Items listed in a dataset
:::

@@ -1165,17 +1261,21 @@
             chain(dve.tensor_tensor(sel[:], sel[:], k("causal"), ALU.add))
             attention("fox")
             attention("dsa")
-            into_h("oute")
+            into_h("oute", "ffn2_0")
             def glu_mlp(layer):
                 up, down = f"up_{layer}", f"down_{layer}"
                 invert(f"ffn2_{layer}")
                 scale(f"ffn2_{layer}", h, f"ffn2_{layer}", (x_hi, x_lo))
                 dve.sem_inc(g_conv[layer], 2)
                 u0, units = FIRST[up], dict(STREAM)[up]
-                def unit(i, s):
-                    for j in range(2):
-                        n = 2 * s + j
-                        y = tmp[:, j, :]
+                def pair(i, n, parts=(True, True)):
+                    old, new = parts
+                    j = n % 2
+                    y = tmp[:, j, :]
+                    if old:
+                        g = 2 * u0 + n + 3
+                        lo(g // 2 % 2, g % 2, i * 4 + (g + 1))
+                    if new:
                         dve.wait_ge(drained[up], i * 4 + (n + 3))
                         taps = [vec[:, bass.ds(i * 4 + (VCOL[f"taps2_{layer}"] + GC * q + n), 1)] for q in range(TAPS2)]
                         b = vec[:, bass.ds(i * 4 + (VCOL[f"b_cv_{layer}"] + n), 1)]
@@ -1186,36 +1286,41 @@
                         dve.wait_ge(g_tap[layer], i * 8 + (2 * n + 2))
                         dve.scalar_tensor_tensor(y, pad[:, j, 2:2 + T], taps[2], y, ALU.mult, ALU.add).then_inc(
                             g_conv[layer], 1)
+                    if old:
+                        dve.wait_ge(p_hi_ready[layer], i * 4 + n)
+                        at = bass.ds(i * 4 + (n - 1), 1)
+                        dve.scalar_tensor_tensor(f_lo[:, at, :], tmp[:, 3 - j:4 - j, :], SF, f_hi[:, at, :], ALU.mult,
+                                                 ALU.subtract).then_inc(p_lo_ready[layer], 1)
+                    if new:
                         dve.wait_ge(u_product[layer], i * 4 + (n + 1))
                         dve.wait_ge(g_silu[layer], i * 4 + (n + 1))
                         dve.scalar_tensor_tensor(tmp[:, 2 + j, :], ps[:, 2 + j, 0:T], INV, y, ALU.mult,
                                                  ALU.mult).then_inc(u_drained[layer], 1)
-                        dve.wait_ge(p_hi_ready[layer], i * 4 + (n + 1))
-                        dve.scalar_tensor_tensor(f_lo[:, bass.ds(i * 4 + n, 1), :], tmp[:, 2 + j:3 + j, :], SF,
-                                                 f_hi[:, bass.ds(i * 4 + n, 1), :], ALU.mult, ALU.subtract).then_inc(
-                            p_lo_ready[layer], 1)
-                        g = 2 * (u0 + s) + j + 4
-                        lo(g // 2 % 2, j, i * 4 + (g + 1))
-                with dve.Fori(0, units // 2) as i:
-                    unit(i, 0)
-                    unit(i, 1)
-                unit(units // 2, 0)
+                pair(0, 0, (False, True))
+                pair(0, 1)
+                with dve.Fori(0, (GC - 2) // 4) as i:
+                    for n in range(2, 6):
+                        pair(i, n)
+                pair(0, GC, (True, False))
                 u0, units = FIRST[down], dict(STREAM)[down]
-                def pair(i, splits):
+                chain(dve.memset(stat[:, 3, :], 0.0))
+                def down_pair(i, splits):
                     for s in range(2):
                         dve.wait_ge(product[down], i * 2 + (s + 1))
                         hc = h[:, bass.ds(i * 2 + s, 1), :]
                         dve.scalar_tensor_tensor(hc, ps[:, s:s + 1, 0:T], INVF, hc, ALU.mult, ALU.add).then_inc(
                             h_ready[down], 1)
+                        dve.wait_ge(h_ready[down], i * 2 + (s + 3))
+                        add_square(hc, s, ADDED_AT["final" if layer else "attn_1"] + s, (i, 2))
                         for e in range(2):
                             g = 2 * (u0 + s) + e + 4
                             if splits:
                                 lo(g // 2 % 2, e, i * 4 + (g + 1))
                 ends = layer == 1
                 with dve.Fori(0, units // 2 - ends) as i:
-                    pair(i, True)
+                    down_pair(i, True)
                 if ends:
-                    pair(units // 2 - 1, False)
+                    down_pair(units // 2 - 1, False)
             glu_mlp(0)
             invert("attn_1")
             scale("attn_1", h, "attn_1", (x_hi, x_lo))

:::

▶ _What to do_
Where does the string "VCOL" appear in the records? Copy every line that holds it.

▶ _Result below_
                         taps = [vec[:, bass.ds(i * 4 + (VCOL[f"taps2_{layer}"] + GC * q + n), 1)] for q in range(TAPS2)]
                         b = vec[:, bass.ds(i * 4 + (VCOL[f"b_cv_{layer}"] + n), 1)]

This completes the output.